Copy verbatim the block of lines in the entries below whose first line contains "gain=MIXPRE + 8)" and whose last line contains "act.wait_ge(m.used, n + 2)". Leave out all other lines.

[Information — start]

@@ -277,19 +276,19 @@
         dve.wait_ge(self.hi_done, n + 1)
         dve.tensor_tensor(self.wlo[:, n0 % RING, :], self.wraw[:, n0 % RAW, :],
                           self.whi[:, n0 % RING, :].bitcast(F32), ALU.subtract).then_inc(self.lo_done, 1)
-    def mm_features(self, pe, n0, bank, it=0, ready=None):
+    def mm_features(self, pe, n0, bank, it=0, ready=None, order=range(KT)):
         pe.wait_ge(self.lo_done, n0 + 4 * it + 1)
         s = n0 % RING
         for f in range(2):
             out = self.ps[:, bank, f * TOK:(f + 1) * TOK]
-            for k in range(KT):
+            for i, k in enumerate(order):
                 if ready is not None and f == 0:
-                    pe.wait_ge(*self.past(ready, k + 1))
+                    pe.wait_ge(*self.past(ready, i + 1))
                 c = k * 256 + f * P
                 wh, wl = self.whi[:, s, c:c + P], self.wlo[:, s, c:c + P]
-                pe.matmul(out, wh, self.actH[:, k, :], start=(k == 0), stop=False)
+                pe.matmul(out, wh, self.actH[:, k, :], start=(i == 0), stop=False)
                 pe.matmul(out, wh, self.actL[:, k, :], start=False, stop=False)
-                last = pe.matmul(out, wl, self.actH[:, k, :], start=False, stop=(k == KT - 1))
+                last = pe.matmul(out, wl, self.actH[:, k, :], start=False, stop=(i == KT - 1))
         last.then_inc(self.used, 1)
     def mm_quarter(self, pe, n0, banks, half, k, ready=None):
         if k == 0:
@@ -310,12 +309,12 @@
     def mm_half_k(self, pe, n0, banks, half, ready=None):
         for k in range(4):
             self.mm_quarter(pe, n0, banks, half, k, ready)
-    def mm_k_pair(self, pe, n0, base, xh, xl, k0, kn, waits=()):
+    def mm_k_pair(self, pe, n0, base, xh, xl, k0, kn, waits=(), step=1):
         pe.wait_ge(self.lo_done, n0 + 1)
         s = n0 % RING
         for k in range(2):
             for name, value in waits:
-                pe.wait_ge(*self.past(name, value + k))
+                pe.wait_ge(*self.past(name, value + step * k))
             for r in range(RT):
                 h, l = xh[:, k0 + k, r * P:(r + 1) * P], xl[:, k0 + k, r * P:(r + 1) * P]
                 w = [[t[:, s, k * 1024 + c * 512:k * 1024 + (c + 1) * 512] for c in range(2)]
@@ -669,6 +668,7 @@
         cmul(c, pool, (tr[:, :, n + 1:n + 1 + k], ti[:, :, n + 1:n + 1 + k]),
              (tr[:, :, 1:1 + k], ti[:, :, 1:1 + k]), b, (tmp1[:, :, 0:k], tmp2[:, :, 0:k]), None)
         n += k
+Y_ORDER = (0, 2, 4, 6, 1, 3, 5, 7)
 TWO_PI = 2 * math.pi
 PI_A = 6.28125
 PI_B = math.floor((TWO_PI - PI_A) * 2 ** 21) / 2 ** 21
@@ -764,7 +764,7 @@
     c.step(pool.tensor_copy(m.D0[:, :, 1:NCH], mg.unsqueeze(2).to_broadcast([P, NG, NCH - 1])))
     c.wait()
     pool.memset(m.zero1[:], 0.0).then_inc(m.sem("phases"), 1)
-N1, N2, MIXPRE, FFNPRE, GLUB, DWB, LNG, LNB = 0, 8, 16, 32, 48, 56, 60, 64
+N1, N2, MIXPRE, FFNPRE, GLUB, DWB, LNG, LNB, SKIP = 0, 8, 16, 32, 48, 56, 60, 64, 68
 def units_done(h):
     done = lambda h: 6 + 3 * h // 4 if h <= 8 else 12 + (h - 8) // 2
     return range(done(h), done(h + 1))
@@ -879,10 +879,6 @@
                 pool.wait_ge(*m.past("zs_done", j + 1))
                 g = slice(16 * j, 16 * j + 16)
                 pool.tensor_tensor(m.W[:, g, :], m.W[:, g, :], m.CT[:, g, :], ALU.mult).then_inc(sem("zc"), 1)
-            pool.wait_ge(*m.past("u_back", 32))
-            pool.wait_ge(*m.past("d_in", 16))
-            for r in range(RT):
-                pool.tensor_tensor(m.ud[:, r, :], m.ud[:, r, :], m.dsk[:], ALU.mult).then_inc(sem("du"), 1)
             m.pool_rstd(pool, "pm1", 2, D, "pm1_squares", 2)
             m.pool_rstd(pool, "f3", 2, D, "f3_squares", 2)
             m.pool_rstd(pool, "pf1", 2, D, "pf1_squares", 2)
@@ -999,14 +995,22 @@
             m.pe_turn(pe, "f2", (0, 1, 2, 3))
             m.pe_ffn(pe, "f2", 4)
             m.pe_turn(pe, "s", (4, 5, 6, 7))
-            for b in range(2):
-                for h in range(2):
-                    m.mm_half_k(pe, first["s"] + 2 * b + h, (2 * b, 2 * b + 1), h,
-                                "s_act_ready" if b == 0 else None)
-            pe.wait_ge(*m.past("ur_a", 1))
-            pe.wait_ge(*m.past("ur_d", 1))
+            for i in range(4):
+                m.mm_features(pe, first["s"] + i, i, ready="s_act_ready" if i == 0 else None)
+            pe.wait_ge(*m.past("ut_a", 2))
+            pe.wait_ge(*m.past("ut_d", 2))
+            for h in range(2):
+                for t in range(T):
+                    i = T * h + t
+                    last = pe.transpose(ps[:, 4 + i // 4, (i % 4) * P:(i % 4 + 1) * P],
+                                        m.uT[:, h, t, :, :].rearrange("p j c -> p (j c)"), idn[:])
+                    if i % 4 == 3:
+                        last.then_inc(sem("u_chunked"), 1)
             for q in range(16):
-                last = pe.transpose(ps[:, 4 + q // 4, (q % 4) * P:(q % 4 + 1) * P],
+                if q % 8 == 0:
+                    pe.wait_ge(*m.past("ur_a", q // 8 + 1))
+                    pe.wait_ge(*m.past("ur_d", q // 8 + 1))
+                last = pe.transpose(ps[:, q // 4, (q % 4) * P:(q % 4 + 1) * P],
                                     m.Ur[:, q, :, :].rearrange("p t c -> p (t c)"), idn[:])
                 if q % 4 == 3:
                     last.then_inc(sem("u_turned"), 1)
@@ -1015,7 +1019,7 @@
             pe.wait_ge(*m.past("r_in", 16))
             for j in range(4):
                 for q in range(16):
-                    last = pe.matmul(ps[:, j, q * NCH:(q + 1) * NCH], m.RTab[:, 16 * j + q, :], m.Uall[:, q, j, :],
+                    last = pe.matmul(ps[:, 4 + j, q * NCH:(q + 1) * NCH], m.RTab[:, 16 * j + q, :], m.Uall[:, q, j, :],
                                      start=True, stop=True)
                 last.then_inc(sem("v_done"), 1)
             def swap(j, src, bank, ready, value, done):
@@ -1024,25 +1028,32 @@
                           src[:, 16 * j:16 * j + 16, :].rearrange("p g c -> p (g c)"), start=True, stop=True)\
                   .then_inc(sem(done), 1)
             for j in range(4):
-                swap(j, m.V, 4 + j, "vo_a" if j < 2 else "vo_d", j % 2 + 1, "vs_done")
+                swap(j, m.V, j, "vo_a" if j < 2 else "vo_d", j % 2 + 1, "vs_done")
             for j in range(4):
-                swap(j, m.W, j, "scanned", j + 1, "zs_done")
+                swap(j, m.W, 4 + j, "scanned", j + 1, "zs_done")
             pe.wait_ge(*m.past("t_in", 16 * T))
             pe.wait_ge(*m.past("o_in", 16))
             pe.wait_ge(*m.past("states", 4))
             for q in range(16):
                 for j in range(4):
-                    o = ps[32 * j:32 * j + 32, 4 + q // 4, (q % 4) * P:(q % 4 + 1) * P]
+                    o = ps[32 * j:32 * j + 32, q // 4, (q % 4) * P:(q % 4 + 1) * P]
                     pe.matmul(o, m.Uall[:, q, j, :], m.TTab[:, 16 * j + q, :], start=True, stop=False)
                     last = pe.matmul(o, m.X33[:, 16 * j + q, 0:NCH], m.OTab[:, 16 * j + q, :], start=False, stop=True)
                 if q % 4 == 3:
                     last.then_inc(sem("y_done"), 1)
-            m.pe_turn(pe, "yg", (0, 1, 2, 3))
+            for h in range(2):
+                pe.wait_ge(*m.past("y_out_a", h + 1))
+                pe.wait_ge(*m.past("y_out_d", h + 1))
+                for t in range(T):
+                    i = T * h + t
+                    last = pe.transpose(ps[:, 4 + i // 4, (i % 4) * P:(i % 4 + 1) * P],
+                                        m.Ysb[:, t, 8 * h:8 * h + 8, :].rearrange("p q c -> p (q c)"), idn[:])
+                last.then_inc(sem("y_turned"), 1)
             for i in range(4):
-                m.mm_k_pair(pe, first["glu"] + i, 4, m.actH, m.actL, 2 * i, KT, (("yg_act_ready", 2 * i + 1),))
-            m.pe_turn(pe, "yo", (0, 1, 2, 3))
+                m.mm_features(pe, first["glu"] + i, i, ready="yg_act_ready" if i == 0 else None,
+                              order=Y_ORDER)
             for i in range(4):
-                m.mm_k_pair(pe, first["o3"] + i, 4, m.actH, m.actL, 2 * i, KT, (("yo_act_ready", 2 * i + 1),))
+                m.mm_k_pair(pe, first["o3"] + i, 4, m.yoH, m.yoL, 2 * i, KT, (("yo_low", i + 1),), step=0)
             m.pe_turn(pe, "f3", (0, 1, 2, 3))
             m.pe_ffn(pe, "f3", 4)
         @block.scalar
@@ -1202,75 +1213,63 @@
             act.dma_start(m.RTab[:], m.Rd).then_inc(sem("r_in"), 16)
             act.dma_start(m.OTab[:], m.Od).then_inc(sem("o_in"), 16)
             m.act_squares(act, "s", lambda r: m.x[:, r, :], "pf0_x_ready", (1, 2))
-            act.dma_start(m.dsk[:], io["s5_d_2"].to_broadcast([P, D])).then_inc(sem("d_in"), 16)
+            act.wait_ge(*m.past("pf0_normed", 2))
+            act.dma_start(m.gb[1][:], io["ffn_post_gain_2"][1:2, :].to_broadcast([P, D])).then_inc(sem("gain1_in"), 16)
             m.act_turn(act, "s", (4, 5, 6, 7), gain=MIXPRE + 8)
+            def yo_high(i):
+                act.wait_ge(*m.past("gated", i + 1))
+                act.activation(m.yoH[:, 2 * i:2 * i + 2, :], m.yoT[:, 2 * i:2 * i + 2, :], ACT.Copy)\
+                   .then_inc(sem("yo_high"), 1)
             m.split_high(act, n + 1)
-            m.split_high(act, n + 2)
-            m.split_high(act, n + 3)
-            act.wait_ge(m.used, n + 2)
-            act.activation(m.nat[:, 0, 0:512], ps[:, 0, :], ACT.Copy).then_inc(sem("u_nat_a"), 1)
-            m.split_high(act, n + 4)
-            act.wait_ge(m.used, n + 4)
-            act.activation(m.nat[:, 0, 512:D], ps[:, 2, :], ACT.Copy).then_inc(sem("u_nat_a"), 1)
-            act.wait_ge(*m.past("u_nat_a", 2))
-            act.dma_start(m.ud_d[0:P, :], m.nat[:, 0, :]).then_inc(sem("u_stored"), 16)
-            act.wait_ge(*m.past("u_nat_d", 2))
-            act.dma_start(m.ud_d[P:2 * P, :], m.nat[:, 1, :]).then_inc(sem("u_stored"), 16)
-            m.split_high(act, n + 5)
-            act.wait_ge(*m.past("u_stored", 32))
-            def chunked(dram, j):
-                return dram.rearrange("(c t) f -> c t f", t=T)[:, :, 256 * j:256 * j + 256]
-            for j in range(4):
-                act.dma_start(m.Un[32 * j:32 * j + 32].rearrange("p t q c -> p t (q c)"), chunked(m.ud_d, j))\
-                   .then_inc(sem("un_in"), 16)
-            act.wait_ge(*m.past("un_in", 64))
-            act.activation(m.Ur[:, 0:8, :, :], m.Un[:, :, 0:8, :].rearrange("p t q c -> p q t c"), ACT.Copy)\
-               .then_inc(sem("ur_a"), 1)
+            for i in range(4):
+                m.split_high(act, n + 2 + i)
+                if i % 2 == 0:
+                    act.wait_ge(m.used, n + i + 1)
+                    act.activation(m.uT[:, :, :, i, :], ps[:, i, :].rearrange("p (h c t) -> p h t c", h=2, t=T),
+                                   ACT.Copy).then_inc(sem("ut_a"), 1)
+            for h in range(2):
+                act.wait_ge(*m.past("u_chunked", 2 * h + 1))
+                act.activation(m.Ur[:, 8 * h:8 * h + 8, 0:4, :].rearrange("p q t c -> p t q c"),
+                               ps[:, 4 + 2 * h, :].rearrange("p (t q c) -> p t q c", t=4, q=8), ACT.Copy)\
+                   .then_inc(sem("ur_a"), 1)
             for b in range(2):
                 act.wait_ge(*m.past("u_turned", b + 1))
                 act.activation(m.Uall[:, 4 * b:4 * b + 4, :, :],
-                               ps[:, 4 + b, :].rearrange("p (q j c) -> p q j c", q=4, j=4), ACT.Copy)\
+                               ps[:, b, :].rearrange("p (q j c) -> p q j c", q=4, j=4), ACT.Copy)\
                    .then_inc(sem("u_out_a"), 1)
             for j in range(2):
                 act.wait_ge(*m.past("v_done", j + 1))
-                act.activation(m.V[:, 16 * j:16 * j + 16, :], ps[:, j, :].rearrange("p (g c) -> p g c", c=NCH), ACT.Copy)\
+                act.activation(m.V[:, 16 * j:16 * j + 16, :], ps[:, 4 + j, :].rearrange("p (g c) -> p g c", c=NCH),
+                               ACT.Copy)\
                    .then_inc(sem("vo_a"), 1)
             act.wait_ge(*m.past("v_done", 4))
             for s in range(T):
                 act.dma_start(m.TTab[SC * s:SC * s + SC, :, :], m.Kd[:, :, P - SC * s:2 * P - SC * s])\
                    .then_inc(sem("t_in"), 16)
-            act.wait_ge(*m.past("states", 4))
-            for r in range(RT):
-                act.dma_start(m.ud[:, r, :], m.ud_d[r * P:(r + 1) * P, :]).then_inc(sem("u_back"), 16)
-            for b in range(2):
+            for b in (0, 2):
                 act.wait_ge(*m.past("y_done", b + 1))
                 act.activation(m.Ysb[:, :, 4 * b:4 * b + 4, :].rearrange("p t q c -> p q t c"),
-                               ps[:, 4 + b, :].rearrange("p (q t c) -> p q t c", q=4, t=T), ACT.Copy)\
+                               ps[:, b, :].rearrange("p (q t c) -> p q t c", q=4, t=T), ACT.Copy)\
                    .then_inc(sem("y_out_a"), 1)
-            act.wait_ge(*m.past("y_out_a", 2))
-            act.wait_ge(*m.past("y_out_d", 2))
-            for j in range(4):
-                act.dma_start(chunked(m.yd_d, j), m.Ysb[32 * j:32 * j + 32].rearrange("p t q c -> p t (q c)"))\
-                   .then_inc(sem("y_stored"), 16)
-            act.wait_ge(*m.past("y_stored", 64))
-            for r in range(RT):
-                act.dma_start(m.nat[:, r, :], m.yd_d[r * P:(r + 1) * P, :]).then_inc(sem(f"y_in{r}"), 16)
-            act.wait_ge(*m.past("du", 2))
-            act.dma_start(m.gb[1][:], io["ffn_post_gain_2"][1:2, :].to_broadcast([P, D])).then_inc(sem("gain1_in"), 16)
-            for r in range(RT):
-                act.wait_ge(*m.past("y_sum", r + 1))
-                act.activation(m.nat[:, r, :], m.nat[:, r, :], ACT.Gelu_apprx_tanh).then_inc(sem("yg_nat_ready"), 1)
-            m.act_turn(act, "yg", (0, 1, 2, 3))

[Information — finish]

§ Written solution
             m.act_turn(act, "s", (4, 5, 6, 7), gain=MIXPRE + 8)
+            def yo_high(i):
+                act.wait_ge(*m.past("gated", i + 1))
+                act.activation(m.yoH[:, 2 * i:2 * i + 2, :], m.yoT[:, 2 * i:2 * i + 2, :], ACT.Copy)\
+                   .then_inc(sem("yo_high"), 1)
             m.split_high(act, n + 1)
-            m.split_high(act, n + 2)
-            m.split_high(act, n + 3)
-            act.wait_ge(m.used, n + 2)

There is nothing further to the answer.